## Work to complete
Below are the entries. Transcribe exactly the lines from the one with "D_MIX = D_MODEL" through the one with "s = s + c_blk[..., :, None]", ends included, and leave out all others.

## Extracted records
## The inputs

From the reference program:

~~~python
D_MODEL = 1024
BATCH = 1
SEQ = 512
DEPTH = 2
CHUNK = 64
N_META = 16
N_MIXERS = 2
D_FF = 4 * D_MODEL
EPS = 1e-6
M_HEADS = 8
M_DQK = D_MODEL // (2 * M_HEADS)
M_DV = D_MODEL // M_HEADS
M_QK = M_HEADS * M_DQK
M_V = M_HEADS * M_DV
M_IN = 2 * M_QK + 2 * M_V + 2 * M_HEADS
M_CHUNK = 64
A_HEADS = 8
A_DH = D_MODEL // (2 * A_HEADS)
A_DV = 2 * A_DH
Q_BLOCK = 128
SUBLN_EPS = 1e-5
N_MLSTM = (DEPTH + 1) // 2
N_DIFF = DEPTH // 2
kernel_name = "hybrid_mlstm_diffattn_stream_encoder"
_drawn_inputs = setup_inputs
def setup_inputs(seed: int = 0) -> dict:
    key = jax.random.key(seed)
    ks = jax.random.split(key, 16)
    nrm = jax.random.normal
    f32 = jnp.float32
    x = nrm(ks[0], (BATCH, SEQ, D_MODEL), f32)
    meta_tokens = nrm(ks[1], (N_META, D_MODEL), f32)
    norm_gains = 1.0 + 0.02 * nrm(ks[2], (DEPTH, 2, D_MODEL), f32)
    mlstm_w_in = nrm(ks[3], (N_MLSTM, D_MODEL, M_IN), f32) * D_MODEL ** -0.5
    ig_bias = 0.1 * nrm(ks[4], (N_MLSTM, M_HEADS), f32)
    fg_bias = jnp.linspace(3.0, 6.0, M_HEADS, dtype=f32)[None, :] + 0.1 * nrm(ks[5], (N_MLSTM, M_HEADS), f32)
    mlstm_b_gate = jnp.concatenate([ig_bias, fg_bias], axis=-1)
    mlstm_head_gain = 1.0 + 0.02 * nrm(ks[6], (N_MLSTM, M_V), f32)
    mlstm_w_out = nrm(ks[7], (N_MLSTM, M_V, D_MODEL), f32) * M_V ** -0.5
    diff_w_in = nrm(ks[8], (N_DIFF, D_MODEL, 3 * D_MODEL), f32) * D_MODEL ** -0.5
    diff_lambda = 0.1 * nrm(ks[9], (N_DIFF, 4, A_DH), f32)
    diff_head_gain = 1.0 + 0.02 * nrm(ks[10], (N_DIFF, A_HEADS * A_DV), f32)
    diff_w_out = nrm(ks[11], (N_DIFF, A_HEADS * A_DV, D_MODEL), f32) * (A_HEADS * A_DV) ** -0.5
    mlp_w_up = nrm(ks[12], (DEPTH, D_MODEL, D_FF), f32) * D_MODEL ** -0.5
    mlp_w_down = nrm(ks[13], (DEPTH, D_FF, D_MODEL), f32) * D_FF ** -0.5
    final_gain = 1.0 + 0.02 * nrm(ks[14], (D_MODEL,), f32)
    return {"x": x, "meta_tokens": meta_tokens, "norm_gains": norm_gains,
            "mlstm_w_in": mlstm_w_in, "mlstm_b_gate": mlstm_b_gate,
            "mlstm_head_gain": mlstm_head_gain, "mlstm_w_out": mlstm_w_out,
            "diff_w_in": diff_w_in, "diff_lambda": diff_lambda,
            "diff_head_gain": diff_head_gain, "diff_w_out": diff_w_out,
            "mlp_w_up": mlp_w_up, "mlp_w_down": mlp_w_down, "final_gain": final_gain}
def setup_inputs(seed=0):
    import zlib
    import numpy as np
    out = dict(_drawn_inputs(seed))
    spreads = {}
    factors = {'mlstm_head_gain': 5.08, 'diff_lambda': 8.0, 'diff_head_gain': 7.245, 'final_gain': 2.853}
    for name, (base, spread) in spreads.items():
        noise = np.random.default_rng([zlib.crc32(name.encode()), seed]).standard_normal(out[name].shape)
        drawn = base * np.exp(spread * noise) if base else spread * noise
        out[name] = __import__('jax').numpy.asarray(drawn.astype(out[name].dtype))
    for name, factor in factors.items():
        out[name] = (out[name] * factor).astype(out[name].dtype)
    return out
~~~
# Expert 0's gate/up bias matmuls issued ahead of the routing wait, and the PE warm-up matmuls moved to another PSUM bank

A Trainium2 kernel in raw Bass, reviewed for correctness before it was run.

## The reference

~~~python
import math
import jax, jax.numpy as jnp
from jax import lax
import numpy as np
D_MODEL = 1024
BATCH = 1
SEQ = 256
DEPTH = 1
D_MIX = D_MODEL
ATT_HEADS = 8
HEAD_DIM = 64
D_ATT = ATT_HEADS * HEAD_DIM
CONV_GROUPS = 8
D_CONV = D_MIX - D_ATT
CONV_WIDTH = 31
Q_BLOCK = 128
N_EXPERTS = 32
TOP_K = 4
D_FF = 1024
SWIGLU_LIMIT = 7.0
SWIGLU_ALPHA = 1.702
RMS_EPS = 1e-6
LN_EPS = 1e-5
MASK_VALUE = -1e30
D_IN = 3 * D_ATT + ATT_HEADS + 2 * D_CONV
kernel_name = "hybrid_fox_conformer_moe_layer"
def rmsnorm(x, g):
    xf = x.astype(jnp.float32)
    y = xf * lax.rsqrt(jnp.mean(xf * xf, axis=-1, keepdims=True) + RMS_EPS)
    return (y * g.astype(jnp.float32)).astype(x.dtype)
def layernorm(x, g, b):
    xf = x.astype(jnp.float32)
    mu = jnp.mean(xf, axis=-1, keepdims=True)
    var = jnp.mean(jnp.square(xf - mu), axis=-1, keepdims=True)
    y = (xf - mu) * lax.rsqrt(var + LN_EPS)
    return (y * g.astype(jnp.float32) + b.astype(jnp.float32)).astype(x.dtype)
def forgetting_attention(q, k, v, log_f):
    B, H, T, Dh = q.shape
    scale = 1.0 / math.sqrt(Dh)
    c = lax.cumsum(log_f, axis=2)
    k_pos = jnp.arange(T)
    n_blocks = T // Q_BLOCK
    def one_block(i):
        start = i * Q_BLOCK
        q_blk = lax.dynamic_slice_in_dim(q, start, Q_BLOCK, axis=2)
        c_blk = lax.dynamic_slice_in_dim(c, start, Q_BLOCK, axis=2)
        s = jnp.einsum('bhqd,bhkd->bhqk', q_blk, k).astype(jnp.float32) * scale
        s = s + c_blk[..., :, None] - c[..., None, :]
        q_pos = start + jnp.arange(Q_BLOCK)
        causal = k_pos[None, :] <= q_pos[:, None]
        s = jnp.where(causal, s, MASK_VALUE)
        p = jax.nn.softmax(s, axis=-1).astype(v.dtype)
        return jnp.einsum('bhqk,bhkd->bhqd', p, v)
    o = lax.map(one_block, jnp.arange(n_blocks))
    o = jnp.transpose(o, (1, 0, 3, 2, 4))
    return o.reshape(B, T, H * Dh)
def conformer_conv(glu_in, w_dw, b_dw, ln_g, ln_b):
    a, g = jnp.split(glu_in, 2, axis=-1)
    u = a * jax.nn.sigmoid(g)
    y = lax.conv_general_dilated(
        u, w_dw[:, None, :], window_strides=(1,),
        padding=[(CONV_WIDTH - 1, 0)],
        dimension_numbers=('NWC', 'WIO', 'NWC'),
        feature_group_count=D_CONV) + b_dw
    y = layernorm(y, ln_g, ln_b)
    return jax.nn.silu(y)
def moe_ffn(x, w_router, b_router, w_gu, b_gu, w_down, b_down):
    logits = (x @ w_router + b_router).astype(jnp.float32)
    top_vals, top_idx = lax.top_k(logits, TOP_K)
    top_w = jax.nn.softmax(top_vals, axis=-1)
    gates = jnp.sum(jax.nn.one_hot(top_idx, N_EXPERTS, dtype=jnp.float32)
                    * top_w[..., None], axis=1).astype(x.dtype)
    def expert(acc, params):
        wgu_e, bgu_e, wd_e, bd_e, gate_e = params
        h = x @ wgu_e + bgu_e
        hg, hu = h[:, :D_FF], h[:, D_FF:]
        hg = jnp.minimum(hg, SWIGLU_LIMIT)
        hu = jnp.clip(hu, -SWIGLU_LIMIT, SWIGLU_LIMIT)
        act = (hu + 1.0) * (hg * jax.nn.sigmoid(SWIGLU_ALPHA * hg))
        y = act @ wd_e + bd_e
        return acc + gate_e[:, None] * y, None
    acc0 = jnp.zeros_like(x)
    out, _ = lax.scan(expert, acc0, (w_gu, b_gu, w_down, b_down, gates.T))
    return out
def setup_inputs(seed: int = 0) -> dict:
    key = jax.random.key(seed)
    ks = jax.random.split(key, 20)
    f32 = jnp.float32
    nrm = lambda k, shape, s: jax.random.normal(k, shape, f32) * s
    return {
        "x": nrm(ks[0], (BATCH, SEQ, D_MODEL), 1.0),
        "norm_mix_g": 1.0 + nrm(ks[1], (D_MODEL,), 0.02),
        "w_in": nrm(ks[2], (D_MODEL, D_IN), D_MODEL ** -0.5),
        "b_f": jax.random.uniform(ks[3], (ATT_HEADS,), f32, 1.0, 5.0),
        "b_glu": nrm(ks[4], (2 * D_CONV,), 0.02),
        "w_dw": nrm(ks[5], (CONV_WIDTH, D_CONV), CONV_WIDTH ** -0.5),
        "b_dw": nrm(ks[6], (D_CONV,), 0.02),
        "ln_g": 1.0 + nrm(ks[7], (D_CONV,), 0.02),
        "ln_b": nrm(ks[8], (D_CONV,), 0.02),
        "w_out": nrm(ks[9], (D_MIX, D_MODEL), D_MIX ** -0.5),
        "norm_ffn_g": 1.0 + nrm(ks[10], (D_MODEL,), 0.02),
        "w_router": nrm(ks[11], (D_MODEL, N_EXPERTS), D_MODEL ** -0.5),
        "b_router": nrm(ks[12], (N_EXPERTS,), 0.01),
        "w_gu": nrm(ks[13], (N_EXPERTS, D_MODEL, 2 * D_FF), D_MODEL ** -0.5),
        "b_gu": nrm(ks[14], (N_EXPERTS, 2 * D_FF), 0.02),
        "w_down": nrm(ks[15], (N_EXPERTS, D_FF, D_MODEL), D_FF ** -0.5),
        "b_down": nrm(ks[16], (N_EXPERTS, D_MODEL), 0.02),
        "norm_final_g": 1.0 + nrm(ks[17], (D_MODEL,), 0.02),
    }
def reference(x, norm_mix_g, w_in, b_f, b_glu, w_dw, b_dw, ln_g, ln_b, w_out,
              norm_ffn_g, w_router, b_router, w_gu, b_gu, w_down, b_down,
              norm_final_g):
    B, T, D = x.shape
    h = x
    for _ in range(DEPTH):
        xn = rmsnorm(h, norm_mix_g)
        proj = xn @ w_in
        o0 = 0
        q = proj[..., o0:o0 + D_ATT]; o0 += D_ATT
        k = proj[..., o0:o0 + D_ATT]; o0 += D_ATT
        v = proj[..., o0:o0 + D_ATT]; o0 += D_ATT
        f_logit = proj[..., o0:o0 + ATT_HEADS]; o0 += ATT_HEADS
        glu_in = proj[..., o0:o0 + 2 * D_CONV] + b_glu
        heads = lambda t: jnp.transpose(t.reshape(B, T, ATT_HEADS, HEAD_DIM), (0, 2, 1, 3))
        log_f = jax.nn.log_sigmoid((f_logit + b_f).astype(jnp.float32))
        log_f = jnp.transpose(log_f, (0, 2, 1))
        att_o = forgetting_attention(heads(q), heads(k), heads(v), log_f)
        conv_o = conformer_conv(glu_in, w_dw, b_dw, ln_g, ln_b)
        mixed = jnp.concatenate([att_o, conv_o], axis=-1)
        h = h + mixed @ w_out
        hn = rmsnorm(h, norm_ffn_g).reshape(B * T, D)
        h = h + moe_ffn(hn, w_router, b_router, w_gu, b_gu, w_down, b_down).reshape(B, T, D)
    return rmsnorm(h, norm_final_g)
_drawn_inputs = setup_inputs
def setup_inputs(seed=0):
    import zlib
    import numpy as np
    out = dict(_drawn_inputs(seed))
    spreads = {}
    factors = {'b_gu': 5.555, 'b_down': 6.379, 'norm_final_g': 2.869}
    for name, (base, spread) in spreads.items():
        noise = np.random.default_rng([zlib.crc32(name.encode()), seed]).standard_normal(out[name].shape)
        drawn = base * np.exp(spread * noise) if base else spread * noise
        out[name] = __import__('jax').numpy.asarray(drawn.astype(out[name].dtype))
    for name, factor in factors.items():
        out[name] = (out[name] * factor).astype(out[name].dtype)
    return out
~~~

## Response for this exercise
D_MIX = D_MODEL
ATT_HEADS = 8
HEAD_DIM = 64
D_ATT = ATT_HEADS * HEAD_DIM
CONV_GROUPS = 8
D_CONV = D_MIX - D_ATT
CONV_WIDTH = 31
Q_BLOCK = 128
N_EXPERTS = 32
TOP_K = 4
D_FF = 1024
SWIGLU_LIMIT = 7.0
SWIGLU_ALPHA = 1.702
RMS_EPS = 1e-6
LN_EPS = 1e-5
MASK_VALUE = -1e30
D_IN = 3 * D_ATT + ATT_HEADS + 2 * D_CONV
kernel_name = "hybrid_fox_conformer_moe_layer"
def rmsnorm(x, g):
    xf = x.astype(jnp.float32)
    y = xf * lax.rsqrt(jnp.mean(xf * xf, axis=-1, keepdims=True) + RMS_EPS)
    return (y * g.astype(jnp.float32)).astype(x.dtype)
def layernorm(x, g, b):
    xf = x.astype(jnp.float32)
    mu = jnp.mean(xf, axis=-1, keepdims=True)
    var = jnp.mean(jnp.square(xf - mu), axis=-1, keepdims=True)
    y = (xf - mu) * lax.rsqrt(var + LN_EPS)
    return (y * g.astype(jnp.float32) + b.astype(jnp.float32)).astype(x.dtype)
def forgetting_attention(q, k, v, log_f):
    B, H, T, Dh = q.shape
    scale = 1.0 / math.sqrt(Dh)
    c = lax.cumsum(log_f, axis=2)
    k_pos = jnp.arange(T)
    n_blocks = T // Q_BLOCK
    def one_block(i):
        start = i * Q_BLOCK
        q_blk = lax.dynamic_slice_in_dim(q, start, Q_BLOCK, axis=2)
        c_blk = lax.dynamic_slice_in_dim(c, start, Q_BLOCK, axis=2)
        s = jnp.einsum('bhqd,bhkd->bhqk', q_blk, k).astype(jnp.float32) * scale
        s = s + c_blk[..., :, None] - c[..., None, :]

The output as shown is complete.